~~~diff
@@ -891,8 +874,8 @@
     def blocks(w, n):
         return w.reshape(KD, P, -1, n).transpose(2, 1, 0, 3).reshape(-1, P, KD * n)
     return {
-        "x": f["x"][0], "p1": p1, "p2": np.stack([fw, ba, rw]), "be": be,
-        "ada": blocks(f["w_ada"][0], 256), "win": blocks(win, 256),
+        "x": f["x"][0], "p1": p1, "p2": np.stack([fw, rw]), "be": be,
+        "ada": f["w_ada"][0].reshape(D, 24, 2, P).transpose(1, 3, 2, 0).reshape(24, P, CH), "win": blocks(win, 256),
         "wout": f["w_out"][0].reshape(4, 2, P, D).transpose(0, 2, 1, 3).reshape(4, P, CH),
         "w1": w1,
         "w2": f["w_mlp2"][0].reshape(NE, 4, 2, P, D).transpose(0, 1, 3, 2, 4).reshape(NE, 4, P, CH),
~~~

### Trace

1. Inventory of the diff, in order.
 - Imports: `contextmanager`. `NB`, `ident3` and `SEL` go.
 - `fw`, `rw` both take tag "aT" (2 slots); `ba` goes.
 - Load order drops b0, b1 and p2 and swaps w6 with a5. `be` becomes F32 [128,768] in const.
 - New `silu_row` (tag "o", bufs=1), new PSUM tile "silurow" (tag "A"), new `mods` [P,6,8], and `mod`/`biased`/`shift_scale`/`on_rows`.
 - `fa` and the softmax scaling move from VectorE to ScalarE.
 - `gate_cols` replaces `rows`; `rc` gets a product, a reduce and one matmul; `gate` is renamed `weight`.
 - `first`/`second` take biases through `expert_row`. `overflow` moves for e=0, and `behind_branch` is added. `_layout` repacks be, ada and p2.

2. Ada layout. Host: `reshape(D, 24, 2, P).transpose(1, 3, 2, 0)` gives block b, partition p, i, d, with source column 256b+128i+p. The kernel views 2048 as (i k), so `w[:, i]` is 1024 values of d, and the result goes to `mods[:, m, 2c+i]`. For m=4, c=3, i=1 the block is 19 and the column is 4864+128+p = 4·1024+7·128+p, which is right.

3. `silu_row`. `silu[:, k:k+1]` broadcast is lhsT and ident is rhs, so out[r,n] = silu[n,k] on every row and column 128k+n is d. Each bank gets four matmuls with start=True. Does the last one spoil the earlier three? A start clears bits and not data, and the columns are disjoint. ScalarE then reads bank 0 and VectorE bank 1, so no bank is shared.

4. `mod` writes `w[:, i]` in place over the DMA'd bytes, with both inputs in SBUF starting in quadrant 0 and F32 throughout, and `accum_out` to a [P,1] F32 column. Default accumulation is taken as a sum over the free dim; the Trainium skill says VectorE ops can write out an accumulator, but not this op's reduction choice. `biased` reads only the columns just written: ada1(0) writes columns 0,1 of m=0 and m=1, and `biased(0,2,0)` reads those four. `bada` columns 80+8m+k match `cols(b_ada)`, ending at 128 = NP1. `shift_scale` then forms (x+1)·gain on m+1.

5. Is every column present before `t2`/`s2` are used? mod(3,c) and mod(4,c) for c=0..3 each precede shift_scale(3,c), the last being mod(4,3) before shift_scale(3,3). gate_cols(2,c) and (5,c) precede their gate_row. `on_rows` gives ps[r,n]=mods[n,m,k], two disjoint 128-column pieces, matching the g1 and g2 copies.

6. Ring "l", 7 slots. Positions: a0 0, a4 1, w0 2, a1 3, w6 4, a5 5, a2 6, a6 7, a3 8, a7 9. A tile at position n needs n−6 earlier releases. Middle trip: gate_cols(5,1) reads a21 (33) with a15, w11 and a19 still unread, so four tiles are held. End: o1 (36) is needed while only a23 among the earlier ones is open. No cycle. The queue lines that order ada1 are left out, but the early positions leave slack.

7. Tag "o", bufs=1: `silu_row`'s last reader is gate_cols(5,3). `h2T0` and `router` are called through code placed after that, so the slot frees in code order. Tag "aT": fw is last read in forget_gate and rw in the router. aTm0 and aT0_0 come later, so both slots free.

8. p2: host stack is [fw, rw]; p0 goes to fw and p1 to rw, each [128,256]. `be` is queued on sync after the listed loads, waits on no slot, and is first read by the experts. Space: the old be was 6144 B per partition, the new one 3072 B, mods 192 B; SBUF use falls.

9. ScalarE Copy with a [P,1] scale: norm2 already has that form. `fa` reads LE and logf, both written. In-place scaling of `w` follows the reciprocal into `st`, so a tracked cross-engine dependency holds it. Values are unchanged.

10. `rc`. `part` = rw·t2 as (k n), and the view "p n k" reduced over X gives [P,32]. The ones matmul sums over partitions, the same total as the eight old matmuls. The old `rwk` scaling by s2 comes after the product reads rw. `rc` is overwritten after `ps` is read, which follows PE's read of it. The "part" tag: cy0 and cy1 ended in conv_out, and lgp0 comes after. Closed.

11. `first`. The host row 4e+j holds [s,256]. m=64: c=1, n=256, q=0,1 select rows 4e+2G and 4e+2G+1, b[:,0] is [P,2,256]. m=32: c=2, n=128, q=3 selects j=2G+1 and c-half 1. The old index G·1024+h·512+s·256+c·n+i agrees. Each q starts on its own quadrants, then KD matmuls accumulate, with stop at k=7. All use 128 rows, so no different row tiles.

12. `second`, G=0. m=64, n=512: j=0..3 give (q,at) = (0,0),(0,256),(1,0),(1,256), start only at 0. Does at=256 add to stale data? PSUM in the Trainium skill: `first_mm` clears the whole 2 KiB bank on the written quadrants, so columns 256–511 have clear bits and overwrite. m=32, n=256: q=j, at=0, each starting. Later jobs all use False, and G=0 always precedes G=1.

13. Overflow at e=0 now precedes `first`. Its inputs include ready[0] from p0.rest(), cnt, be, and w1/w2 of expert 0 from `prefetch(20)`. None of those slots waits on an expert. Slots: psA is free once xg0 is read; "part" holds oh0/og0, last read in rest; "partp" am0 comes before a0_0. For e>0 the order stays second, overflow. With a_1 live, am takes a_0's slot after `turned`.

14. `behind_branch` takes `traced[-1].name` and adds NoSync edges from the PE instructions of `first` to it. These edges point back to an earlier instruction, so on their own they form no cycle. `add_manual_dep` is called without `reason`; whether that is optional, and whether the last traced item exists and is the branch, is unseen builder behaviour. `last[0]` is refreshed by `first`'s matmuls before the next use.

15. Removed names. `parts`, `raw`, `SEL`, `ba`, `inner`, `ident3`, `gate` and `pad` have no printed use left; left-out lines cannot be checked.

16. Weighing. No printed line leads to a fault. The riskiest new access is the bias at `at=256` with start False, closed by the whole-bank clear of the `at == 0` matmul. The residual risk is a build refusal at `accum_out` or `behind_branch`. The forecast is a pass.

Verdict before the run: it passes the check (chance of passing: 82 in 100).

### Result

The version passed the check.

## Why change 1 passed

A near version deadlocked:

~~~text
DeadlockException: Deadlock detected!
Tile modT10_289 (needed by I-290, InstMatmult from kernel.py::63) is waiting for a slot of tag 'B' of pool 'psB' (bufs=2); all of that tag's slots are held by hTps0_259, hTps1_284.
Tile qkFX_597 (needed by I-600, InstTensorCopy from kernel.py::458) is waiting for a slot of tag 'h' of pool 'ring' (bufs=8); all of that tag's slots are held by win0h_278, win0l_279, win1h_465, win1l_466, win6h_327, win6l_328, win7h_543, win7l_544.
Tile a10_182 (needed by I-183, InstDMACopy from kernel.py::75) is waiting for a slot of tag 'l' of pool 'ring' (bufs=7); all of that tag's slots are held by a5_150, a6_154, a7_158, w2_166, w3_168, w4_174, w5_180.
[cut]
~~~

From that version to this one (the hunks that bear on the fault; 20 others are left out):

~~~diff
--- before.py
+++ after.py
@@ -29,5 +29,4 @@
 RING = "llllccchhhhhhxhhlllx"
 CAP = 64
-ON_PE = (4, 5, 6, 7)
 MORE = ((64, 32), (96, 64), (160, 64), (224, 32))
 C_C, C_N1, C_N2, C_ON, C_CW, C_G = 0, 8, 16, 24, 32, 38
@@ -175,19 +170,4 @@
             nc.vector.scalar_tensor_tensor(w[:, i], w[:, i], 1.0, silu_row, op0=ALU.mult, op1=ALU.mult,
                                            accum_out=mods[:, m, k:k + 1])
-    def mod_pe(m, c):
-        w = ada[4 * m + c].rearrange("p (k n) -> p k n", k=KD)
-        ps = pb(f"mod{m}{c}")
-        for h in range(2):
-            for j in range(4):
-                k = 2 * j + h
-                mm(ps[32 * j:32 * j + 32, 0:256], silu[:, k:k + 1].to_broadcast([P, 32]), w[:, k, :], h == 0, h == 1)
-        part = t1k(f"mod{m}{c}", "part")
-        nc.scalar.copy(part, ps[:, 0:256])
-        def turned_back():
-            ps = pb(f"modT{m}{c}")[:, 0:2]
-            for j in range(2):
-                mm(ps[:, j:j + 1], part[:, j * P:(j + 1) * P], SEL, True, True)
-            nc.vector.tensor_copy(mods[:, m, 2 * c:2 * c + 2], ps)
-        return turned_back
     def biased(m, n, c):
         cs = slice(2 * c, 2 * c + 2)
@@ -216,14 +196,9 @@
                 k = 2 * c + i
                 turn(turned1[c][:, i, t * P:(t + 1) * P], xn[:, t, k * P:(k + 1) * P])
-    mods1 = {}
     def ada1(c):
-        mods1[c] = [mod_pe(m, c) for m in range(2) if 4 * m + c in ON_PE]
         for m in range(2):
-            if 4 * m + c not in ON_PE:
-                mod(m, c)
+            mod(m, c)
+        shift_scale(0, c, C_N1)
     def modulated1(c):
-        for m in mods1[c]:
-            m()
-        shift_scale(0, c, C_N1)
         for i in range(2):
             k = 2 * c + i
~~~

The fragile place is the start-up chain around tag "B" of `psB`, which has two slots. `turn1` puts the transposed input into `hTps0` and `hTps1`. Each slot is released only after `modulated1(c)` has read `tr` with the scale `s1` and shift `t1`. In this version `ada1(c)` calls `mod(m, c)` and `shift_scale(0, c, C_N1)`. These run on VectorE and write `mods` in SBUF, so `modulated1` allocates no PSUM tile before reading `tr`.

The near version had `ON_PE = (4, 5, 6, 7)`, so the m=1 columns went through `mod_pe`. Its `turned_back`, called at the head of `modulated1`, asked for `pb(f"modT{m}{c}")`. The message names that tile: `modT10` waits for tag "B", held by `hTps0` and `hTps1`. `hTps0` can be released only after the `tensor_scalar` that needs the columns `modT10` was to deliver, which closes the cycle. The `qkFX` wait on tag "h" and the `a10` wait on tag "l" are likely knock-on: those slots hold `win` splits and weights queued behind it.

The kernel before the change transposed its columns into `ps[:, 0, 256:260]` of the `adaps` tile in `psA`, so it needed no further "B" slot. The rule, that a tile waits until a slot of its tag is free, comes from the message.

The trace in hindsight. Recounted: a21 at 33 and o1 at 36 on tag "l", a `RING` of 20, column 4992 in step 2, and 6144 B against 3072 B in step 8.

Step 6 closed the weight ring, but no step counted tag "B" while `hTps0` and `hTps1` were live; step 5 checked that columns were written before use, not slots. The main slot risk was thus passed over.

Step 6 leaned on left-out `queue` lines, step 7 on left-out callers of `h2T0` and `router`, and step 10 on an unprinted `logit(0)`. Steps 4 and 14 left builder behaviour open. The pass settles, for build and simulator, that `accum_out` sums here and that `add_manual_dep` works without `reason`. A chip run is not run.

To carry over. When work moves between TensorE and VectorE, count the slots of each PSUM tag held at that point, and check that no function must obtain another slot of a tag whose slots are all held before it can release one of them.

....

* Task directions *
Print, without alteration, only the lines above between the one holding "both take tag" and the one holding "2. Ada layout.", inclusive.

* Answer to this exercise *
 - `fw`, `rw` both take tag "aT" (2 slots); `ba` goes.
 - Load order drops b0, b1 and p2 and swaps w6 with a5. `be` becomes F32 [128,768] in const.
 - New `silu_row` (tag "o", bufs=1), new PSUM tile "silurow" (tag "A"), new `mods` [P,6,8], and `mod`/`biased`/`shift_scale`/`on_rows`.
 - `fa` and the softmax scaling move from VectorE to ScalarE.
 - `gate_cols` replaces `rows`; `rc` gets a product, a reduce and one matmul; `gate` is renamed `weight`.
 - `first`/`second` take biases through `expert_row`. `overflow` moves for e=0, and `behind_branch` is added. `_layout` repacks be, ada and p2.

2. Ada layout. Host: `reshape(D, 24, 2, P).transpose(1, 3, 2, 0)` gives block b, partition p, i, d, with source column 256b+128i+p. The kernel views 2048 as (i k), so `w[:, i]` is 1024 values of d, and the result goes to `mods[:, m, 2c+i]`. For m=4, c=3, i=1 the block is 19 and the column is 4864+128+p = 4·1024+7·128+p, which is right.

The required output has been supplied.